Dataset records Start Marker

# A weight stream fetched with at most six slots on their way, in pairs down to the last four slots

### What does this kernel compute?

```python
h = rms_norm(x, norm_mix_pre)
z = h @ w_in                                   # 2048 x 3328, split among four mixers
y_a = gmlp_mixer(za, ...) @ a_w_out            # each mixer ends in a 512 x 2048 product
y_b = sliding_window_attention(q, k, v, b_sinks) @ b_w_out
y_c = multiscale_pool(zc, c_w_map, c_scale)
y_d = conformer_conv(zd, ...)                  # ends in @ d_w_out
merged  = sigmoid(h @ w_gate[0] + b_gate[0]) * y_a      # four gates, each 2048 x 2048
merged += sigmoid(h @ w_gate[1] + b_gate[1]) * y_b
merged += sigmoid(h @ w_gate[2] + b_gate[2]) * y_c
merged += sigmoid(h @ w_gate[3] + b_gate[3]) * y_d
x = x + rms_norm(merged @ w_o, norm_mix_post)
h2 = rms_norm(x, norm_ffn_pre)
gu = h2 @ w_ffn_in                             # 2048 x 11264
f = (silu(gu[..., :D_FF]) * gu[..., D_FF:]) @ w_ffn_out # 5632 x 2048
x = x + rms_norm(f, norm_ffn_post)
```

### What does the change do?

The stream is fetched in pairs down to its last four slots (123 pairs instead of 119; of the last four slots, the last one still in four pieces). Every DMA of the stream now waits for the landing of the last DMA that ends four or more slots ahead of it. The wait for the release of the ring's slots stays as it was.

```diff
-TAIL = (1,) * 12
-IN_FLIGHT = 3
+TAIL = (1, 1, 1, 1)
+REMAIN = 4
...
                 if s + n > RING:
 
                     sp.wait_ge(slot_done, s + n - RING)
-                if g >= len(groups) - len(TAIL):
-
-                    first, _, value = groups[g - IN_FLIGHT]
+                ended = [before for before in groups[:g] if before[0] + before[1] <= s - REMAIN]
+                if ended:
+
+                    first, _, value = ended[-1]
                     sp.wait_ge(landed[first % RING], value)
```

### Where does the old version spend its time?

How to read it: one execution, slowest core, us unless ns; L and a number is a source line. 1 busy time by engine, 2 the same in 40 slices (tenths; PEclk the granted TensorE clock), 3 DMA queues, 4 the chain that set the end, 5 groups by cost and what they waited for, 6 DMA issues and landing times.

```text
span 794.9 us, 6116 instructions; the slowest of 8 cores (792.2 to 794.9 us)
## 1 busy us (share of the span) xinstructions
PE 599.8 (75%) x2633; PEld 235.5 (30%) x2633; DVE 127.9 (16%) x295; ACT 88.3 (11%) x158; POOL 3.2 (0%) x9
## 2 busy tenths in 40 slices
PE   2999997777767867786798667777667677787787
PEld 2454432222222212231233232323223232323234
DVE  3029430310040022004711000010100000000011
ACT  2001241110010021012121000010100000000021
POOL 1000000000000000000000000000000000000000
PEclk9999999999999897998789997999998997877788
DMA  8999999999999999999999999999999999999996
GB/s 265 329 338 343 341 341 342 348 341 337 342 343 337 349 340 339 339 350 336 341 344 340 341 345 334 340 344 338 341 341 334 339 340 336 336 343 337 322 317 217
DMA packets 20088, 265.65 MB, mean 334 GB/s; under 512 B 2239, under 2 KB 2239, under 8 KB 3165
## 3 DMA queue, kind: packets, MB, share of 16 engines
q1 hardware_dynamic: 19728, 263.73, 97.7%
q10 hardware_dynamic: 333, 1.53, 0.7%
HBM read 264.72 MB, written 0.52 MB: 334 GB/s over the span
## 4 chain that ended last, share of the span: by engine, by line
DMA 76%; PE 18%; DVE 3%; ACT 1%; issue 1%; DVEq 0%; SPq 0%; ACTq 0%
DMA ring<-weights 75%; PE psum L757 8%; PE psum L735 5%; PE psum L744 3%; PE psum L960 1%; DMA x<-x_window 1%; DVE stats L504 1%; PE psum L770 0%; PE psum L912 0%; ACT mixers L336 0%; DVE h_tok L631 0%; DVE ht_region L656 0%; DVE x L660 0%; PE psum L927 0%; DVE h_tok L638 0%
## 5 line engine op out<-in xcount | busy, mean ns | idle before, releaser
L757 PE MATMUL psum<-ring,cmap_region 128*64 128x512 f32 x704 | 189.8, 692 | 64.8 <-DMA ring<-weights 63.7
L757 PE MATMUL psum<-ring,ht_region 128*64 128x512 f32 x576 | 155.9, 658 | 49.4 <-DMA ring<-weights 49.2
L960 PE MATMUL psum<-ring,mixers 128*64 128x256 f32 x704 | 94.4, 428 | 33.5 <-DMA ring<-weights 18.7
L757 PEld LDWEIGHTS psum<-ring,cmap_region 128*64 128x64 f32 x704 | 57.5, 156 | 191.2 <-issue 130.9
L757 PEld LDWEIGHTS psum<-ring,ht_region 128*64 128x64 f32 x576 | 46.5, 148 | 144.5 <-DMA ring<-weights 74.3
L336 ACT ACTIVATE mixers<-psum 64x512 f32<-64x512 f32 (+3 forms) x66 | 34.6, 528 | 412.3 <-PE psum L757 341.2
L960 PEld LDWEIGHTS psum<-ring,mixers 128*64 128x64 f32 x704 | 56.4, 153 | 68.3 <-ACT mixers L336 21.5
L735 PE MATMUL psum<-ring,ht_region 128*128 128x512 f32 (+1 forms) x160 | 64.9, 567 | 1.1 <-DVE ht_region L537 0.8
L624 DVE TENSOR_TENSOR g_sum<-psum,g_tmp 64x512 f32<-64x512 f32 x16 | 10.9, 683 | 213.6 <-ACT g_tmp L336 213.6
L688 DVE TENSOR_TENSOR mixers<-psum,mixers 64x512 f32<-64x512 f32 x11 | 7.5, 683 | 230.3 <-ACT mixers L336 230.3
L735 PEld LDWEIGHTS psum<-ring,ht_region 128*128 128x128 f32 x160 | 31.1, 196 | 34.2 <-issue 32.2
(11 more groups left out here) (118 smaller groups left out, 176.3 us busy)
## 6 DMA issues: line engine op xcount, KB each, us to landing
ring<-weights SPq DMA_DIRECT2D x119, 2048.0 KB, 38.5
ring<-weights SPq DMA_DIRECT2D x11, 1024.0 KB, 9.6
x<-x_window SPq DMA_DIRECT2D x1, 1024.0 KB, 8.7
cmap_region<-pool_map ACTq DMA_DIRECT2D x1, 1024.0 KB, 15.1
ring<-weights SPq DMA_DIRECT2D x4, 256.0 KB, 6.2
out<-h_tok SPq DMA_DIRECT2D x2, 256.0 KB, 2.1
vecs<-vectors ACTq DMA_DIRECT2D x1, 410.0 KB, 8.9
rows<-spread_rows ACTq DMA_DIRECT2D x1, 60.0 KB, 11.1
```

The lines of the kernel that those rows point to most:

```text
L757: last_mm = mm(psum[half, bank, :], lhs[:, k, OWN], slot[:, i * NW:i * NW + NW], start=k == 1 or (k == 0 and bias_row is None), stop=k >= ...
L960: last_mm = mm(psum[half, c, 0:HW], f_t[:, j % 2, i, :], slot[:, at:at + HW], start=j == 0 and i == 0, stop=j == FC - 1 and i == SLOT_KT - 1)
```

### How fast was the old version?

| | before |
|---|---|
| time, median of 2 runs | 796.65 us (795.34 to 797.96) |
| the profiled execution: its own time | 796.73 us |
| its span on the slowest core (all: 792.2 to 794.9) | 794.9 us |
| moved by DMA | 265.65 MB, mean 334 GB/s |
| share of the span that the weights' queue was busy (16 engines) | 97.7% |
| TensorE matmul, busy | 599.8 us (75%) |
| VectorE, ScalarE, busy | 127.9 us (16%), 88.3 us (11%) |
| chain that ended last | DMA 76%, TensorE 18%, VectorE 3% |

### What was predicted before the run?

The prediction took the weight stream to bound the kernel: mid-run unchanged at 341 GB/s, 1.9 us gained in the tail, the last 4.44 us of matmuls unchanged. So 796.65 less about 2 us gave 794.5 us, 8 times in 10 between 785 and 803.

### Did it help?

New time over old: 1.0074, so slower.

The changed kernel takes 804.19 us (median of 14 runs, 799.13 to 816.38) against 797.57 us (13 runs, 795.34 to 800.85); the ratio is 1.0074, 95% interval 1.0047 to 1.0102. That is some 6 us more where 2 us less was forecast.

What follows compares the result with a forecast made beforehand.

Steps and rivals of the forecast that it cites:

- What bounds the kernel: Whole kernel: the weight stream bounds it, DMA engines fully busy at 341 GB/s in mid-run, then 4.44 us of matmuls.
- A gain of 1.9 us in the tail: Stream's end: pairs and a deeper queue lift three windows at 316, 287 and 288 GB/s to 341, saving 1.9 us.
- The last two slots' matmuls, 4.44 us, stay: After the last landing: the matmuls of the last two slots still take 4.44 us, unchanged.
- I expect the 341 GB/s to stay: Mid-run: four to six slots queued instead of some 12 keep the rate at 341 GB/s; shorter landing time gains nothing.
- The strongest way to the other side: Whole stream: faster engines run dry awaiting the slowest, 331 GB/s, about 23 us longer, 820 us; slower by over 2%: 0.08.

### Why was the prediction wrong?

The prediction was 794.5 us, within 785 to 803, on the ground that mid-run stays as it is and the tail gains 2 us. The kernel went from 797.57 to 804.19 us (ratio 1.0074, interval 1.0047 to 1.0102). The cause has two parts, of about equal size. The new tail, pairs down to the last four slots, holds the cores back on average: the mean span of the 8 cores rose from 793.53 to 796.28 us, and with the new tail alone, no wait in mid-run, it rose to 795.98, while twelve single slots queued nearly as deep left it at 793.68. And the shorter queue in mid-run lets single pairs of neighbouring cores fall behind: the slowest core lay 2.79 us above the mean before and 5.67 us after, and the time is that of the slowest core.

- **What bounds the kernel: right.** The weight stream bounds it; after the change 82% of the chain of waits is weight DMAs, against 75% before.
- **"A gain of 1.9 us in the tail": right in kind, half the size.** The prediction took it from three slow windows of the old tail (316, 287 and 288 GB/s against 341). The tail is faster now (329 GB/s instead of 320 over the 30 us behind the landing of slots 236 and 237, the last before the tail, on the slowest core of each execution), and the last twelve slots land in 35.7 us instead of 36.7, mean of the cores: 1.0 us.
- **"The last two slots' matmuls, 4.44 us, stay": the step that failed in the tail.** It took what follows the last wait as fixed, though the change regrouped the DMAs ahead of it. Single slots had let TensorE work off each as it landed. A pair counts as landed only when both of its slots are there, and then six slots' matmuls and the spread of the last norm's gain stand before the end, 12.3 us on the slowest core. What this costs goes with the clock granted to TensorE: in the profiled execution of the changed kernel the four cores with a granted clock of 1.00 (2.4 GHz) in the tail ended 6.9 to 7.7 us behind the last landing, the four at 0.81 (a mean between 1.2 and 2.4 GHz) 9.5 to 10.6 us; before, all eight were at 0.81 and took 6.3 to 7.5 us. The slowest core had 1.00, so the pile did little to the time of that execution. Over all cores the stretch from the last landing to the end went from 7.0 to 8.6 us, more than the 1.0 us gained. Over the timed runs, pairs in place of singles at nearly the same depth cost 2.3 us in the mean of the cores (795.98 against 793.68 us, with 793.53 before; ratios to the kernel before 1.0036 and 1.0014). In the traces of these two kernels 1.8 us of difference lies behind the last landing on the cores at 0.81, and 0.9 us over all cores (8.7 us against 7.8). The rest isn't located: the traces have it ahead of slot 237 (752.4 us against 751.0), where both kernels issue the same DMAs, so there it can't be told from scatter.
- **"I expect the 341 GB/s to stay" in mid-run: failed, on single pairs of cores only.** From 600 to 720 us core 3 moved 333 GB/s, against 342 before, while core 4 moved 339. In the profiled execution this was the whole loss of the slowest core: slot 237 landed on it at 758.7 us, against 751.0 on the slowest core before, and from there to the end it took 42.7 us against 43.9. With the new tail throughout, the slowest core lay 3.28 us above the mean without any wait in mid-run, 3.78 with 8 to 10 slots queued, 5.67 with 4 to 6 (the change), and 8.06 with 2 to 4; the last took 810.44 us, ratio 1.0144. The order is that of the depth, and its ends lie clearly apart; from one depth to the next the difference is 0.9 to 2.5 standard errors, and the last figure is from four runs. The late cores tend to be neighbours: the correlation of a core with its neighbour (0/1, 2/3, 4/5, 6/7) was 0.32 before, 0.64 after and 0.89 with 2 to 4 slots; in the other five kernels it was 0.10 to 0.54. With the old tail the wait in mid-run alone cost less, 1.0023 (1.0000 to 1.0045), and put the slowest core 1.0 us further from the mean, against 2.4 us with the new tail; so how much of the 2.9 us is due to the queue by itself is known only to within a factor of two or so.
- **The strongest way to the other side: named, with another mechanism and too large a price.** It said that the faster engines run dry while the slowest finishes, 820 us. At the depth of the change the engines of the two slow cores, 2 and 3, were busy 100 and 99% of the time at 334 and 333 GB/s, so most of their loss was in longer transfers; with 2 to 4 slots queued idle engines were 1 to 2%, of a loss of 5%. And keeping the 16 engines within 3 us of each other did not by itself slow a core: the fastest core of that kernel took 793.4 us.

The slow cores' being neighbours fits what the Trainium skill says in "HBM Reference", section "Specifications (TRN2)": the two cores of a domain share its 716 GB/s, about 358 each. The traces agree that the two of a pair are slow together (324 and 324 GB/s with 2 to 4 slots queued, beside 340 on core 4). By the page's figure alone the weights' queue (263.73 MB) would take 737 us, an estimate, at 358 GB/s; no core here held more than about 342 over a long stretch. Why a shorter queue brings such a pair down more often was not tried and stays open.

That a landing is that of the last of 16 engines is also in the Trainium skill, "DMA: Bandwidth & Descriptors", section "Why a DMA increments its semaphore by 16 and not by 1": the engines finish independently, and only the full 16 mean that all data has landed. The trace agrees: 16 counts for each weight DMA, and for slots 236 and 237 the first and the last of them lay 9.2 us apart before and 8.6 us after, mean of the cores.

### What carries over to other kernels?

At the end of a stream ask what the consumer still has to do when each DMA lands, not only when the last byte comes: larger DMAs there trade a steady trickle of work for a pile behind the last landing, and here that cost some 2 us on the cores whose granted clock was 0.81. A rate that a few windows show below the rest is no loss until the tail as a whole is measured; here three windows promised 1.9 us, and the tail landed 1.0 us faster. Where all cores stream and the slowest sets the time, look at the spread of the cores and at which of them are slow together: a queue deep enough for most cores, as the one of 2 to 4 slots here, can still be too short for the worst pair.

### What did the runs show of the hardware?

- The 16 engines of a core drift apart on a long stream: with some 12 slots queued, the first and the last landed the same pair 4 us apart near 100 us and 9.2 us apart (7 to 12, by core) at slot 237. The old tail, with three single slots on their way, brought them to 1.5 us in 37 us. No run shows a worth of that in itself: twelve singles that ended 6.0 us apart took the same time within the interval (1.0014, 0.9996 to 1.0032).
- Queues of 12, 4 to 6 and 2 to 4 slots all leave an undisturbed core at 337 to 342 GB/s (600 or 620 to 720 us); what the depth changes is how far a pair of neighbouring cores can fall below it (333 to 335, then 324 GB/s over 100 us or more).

Dataset records End Marker

The stretch of entries above that starts with the line containing "The changed kernel takes" and goes on through the line containing "What follows compares" is to be transcribed exactly, and no other line is to be transcribed.

The changed kernel takes 804.19 us (median of 14 runs, 799.13 to 816.38) against 797.57 us (13 runs, 795.34 to 800.85); the ratio is 1.0074, 95% interval 1.0047 to 1.0102. That is some 6 us more where 2 us less was forecast.

What follows compares the result with a forecast made beforehand.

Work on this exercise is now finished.